*** Block opens ***

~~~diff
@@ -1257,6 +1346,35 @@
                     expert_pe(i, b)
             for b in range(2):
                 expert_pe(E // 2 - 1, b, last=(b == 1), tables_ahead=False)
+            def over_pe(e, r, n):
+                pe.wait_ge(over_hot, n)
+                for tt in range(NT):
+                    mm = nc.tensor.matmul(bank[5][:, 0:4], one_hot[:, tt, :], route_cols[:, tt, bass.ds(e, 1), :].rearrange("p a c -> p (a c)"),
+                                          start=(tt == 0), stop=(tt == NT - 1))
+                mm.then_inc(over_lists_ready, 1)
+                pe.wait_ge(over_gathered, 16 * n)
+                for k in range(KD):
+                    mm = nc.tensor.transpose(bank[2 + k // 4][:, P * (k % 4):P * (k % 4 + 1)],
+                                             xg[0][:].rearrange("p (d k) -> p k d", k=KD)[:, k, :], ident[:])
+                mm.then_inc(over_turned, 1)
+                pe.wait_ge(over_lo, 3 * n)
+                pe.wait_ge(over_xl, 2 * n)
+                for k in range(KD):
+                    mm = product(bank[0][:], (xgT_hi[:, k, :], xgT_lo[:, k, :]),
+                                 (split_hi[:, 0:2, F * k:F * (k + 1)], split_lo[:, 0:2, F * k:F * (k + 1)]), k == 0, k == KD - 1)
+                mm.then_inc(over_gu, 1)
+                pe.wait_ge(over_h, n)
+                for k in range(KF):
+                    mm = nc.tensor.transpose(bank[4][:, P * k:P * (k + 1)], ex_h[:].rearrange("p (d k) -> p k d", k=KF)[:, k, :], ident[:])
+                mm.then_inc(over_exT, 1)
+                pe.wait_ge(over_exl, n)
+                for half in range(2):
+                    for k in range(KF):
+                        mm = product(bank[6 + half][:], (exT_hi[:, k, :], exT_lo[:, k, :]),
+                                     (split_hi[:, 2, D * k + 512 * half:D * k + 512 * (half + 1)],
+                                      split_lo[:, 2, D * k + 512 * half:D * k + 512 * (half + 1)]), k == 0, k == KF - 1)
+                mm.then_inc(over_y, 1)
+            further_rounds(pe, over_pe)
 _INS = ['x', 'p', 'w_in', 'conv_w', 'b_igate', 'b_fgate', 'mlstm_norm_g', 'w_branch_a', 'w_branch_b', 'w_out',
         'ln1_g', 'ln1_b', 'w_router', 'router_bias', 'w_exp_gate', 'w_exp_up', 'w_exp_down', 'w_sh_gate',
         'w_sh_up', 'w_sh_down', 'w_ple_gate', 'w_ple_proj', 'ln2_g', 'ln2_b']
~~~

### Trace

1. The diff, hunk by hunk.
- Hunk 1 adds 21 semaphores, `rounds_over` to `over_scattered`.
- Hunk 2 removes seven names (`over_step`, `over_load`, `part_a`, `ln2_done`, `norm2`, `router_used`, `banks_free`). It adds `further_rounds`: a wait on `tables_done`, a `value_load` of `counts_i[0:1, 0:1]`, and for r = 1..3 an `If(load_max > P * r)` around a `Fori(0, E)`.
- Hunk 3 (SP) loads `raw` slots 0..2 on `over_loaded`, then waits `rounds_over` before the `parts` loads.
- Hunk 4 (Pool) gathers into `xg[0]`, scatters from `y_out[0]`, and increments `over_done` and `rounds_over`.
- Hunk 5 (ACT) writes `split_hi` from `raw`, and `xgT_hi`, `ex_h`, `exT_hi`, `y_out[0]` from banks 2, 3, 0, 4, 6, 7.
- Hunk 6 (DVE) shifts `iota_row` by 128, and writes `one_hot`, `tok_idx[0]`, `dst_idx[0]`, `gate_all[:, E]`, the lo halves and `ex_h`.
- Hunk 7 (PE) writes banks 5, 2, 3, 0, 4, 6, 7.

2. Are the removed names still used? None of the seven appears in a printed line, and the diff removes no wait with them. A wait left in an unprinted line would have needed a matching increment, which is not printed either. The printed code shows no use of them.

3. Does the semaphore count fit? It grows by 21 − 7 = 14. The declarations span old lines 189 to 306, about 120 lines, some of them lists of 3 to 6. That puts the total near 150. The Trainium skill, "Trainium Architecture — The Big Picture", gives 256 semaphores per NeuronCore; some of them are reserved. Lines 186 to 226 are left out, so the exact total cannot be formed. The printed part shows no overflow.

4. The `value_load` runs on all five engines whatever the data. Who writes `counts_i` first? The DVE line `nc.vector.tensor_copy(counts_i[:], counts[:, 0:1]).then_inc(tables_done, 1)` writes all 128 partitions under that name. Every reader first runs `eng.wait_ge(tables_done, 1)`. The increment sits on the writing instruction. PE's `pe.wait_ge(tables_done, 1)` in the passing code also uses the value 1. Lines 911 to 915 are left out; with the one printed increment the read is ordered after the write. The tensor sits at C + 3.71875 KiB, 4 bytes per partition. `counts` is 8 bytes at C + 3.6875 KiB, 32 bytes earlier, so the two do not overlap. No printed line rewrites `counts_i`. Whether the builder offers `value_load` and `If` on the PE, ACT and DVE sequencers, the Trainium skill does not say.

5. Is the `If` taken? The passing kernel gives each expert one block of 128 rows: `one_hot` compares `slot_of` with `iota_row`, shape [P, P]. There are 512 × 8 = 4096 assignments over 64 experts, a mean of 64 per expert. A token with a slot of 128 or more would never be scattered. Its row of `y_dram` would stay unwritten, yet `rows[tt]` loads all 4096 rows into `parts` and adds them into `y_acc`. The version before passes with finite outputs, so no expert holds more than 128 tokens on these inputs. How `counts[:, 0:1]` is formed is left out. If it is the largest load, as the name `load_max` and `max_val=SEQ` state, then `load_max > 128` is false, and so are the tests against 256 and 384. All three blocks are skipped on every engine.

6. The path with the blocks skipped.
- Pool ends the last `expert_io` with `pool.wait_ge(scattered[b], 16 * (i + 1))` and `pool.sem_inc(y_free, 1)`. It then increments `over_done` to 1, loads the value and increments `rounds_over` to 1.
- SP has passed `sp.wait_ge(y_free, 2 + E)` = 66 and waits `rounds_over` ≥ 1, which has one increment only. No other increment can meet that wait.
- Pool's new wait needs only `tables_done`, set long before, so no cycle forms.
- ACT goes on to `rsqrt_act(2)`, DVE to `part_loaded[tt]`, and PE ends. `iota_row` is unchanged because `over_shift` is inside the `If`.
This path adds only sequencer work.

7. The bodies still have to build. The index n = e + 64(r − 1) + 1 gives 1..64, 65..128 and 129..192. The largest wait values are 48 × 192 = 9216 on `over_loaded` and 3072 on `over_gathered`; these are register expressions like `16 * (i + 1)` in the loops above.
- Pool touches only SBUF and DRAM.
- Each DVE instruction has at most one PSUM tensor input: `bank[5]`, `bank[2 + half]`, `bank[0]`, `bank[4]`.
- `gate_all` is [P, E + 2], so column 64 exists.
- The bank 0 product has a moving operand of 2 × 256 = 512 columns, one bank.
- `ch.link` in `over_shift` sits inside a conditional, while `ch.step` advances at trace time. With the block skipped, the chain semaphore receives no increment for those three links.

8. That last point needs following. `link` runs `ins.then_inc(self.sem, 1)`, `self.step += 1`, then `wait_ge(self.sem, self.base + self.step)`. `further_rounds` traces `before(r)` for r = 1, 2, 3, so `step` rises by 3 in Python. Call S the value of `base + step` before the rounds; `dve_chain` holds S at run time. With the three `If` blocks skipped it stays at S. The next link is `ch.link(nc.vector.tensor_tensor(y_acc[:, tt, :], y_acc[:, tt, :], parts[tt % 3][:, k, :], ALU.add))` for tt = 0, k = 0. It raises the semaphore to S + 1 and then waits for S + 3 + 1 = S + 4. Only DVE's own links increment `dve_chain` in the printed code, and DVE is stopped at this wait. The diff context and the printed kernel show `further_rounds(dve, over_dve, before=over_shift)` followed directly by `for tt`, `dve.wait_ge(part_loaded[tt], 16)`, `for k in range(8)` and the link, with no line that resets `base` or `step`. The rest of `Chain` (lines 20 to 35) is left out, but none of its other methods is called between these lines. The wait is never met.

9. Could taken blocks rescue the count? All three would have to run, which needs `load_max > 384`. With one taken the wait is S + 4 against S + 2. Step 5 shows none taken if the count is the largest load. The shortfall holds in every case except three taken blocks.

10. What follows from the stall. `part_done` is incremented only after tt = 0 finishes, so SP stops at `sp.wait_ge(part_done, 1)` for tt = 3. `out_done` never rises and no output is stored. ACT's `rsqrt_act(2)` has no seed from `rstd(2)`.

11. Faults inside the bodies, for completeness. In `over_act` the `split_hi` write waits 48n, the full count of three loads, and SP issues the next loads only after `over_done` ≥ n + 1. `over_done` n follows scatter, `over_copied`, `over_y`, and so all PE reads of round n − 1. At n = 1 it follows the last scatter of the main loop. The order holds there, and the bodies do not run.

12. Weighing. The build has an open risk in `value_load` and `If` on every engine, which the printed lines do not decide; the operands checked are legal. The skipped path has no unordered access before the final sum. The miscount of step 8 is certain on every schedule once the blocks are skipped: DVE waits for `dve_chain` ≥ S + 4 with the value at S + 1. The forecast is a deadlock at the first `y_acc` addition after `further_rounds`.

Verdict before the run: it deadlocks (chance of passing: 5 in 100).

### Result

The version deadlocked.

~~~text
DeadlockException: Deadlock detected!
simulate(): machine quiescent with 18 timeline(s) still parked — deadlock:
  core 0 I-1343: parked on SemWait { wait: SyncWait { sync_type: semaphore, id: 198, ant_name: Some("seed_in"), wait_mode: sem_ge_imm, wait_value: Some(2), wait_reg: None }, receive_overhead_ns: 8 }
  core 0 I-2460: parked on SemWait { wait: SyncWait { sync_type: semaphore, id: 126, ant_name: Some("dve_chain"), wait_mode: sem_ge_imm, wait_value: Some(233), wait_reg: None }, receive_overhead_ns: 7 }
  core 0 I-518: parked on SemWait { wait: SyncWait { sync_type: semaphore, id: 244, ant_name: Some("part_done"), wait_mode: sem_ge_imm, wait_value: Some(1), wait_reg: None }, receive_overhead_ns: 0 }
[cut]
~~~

*** Block closes ***

● **Work to be completed**
Of the lines above, extract only those from the line with "- Hunk 7 (PE)" to the line with "2. Are the removed", both included, exactly as written.

● **Answer to this problem**
- Hunk 7 (PE) writes banks 5, 2, 3, 0, 4, 6, 7.

2. Are the removed names still used? None of the seven appears in a printed line, and the diff removes no wait with them. A wait left in an unprinted line would have needed a matching increment, which is not printed either. The printed code shows no use of them.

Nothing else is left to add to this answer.